> Task details: Scan the records below. Report the number of lines containing the word "flat", and nothing more.

┌─ Record set

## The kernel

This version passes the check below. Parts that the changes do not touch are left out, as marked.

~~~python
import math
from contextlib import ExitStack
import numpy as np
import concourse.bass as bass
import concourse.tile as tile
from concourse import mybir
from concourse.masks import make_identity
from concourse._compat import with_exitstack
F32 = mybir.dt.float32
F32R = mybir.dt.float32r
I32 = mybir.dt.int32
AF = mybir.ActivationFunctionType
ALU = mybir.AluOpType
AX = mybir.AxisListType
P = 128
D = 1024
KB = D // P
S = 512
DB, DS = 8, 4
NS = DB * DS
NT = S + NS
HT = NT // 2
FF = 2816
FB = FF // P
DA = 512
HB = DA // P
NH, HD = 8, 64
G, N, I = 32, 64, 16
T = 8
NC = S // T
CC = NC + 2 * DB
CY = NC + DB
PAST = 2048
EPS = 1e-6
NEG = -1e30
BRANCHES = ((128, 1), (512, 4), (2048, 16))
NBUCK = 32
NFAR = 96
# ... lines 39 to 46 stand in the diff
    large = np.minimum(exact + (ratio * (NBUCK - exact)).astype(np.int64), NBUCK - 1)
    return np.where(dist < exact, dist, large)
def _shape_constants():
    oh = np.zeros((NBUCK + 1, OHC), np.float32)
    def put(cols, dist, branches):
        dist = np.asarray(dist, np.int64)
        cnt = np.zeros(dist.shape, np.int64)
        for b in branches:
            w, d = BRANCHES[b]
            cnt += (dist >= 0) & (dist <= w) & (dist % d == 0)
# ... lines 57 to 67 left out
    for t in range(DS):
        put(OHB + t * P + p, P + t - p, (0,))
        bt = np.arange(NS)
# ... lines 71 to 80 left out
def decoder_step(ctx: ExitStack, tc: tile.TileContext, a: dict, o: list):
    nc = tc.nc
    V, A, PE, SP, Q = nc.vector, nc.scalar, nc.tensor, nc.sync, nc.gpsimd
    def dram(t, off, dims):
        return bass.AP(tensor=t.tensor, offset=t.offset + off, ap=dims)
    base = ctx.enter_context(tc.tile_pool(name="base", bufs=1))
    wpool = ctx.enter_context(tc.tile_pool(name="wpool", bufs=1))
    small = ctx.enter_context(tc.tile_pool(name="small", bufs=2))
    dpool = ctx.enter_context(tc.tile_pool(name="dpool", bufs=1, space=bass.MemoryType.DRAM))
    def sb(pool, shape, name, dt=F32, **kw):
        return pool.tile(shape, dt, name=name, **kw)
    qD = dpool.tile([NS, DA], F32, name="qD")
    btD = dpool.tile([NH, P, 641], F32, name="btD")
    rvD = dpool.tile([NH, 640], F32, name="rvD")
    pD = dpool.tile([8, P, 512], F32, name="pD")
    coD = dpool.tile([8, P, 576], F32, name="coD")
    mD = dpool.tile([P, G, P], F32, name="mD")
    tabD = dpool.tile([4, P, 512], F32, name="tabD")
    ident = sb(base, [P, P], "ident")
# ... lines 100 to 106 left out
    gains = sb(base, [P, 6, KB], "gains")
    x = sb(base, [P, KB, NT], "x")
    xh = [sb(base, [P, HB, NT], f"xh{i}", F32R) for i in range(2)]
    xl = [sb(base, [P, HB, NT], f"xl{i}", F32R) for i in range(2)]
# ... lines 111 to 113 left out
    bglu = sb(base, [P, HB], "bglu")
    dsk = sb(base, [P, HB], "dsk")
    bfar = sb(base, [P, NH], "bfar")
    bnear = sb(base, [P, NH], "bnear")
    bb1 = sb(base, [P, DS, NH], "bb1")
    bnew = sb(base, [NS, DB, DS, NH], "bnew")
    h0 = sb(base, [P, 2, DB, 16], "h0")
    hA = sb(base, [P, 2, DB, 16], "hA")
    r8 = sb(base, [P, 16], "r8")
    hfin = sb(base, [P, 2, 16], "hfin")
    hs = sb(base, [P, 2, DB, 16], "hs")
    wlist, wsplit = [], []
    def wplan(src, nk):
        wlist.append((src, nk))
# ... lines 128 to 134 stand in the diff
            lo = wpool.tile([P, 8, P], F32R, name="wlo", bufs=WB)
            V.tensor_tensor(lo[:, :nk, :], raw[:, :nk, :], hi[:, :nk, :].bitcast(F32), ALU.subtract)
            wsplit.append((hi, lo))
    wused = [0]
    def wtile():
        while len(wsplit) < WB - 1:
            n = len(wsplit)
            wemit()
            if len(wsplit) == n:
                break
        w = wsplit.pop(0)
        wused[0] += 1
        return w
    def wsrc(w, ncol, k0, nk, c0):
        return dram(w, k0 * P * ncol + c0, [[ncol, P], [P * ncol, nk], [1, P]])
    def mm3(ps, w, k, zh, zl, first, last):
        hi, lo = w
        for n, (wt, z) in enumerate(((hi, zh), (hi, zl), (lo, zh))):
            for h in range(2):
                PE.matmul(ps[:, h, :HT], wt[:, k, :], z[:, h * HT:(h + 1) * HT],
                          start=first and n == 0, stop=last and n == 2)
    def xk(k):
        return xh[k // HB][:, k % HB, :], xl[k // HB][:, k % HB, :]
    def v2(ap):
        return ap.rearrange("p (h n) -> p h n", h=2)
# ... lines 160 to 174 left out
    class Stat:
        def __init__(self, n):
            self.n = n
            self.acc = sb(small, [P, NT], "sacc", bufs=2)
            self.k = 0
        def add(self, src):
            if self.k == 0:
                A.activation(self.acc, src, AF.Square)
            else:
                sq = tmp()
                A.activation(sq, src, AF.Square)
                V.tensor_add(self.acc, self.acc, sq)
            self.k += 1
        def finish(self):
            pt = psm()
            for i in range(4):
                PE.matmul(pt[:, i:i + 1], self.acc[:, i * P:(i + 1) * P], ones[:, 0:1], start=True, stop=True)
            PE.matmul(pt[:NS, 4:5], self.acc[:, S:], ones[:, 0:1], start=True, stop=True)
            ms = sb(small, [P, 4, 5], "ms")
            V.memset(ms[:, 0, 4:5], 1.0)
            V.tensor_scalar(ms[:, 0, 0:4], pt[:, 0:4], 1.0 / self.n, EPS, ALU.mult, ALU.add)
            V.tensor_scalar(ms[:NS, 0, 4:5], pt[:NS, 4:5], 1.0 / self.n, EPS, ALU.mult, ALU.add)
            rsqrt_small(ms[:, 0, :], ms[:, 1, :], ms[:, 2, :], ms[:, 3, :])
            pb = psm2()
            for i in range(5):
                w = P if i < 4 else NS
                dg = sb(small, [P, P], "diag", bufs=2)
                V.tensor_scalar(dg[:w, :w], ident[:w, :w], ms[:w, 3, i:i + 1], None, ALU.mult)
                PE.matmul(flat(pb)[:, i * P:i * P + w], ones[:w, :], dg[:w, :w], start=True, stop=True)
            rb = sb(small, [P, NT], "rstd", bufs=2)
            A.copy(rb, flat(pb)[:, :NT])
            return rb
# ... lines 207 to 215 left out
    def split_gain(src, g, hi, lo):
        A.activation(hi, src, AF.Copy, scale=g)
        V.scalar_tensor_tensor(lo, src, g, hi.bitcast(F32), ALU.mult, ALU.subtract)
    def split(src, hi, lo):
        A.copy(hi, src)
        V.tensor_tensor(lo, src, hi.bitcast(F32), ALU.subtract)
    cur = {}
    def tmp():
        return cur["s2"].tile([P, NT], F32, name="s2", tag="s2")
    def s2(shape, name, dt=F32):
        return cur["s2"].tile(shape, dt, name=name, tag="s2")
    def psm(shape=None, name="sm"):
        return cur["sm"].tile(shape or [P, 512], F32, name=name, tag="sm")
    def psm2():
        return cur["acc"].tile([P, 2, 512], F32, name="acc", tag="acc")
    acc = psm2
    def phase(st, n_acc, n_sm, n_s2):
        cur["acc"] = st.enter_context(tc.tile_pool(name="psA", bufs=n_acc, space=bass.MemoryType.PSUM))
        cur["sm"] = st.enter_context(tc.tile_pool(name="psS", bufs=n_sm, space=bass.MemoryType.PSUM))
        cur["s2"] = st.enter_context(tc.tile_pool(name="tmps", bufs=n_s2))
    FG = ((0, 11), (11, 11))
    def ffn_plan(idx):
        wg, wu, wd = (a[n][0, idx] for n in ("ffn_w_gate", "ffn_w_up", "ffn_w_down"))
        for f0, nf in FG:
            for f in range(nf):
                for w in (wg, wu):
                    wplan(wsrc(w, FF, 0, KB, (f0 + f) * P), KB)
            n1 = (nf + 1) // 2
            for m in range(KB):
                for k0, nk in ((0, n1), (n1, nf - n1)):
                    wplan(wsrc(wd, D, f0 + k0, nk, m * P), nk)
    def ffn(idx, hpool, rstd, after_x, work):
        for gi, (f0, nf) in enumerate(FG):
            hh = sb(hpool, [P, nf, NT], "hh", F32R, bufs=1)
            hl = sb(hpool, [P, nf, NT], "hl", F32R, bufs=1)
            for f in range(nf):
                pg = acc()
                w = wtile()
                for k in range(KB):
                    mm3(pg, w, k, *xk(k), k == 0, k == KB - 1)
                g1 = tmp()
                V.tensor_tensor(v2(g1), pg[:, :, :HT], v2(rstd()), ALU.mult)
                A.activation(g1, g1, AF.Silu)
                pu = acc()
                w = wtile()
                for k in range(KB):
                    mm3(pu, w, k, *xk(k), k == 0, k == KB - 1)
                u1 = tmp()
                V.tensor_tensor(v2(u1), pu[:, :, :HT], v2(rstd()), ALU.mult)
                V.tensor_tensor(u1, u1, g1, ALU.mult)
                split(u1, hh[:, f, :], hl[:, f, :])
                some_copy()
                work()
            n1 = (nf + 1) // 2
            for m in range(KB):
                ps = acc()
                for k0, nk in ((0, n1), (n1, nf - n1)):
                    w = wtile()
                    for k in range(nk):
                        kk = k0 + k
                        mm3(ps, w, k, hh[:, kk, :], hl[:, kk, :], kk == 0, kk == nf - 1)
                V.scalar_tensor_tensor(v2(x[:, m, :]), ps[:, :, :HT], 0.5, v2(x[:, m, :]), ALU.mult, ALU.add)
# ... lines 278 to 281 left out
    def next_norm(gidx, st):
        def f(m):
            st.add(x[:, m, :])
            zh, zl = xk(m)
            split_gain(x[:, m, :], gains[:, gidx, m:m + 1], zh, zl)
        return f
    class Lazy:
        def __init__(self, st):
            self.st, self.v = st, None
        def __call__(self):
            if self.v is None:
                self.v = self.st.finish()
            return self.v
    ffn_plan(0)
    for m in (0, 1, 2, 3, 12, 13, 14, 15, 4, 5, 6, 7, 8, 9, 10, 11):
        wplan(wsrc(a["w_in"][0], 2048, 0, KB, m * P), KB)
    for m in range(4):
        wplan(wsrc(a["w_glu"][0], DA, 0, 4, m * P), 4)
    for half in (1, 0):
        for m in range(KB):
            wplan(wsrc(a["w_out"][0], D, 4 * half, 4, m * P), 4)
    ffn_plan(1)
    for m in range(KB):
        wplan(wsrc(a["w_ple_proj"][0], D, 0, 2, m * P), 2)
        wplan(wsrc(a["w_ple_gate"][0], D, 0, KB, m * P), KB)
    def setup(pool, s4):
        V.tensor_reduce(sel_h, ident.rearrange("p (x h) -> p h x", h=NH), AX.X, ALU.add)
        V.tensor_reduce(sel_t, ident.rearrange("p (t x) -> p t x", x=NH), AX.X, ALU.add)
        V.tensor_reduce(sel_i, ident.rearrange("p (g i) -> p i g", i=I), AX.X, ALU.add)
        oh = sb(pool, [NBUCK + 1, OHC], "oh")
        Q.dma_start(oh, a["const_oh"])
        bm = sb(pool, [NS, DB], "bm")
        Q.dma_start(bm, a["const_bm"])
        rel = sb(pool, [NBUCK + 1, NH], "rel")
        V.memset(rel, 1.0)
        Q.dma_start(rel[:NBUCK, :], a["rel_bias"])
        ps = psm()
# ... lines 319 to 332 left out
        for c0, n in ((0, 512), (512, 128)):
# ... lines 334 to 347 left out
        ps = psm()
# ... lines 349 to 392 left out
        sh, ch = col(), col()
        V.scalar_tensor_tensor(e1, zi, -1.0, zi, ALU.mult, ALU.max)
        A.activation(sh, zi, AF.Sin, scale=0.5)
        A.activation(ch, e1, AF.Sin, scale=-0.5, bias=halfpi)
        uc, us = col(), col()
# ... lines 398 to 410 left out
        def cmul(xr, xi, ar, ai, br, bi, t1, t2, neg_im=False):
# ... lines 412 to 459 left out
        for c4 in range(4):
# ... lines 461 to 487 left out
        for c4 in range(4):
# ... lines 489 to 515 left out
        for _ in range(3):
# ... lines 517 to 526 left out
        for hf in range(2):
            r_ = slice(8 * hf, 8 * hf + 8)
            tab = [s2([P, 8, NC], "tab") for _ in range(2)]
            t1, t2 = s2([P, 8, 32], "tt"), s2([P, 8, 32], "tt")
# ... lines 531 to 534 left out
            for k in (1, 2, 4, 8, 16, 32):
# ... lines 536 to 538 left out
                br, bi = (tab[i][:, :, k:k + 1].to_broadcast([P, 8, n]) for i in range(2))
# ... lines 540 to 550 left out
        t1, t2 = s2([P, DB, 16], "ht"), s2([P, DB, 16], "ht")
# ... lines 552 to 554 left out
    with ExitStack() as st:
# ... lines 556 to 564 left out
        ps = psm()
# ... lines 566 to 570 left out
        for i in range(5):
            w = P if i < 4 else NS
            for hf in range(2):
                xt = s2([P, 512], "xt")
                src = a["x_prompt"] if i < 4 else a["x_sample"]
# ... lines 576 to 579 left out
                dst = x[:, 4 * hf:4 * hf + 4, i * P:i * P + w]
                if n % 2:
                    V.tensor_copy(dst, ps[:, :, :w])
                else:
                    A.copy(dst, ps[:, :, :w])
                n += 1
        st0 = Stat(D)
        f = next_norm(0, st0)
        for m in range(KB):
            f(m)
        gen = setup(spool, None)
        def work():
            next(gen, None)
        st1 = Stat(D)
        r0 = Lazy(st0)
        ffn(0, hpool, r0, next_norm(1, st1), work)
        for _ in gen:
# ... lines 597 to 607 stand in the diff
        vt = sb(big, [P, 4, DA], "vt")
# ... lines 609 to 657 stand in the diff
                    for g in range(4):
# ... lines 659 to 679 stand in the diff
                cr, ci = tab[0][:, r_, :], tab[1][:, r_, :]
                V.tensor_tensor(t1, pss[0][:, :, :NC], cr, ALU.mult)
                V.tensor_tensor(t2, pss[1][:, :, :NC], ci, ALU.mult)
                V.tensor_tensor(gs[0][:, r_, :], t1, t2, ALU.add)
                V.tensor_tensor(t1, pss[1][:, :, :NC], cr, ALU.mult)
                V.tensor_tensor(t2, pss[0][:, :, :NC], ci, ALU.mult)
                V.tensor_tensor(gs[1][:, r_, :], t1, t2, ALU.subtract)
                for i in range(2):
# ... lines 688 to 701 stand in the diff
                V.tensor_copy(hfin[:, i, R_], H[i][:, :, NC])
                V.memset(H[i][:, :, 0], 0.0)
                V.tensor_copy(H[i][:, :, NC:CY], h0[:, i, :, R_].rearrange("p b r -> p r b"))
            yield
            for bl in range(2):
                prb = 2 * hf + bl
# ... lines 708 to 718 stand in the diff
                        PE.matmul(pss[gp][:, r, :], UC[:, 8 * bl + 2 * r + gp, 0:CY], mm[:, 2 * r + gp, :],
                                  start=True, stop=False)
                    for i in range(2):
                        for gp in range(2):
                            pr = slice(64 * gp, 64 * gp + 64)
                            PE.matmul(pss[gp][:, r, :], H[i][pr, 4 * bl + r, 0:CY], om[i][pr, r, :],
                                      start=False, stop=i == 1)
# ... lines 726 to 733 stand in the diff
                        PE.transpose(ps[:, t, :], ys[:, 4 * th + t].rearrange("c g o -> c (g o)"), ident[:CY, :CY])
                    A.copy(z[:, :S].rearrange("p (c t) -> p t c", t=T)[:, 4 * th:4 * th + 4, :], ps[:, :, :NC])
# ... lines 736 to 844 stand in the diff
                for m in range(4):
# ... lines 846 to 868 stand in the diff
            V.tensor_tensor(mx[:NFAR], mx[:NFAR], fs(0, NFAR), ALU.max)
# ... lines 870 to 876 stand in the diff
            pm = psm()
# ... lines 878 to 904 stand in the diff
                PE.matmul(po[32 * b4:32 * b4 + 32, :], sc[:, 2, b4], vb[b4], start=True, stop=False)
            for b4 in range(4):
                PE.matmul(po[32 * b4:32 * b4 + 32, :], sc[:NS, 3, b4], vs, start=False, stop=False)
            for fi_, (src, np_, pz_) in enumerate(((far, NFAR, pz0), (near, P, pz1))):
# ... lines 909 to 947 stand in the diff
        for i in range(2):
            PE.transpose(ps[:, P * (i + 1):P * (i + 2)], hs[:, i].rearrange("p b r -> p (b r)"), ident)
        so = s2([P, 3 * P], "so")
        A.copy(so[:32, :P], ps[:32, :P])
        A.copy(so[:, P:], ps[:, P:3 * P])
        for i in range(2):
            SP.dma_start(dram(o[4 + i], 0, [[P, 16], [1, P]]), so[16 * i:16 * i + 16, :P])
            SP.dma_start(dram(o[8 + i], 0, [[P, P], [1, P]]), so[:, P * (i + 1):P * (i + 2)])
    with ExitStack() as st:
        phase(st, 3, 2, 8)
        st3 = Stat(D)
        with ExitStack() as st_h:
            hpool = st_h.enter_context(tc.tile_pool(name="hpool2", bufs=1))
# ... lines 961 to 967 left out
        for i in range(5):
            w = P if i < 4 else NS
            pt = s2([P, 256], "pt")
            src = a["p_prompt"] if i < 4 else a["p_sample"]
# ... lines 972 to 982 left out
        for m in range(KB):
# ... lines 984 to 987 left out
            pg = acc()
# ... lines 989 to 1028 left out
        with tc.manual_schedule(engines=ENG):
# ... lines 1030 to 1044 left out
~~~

└─

> Response to the task: 2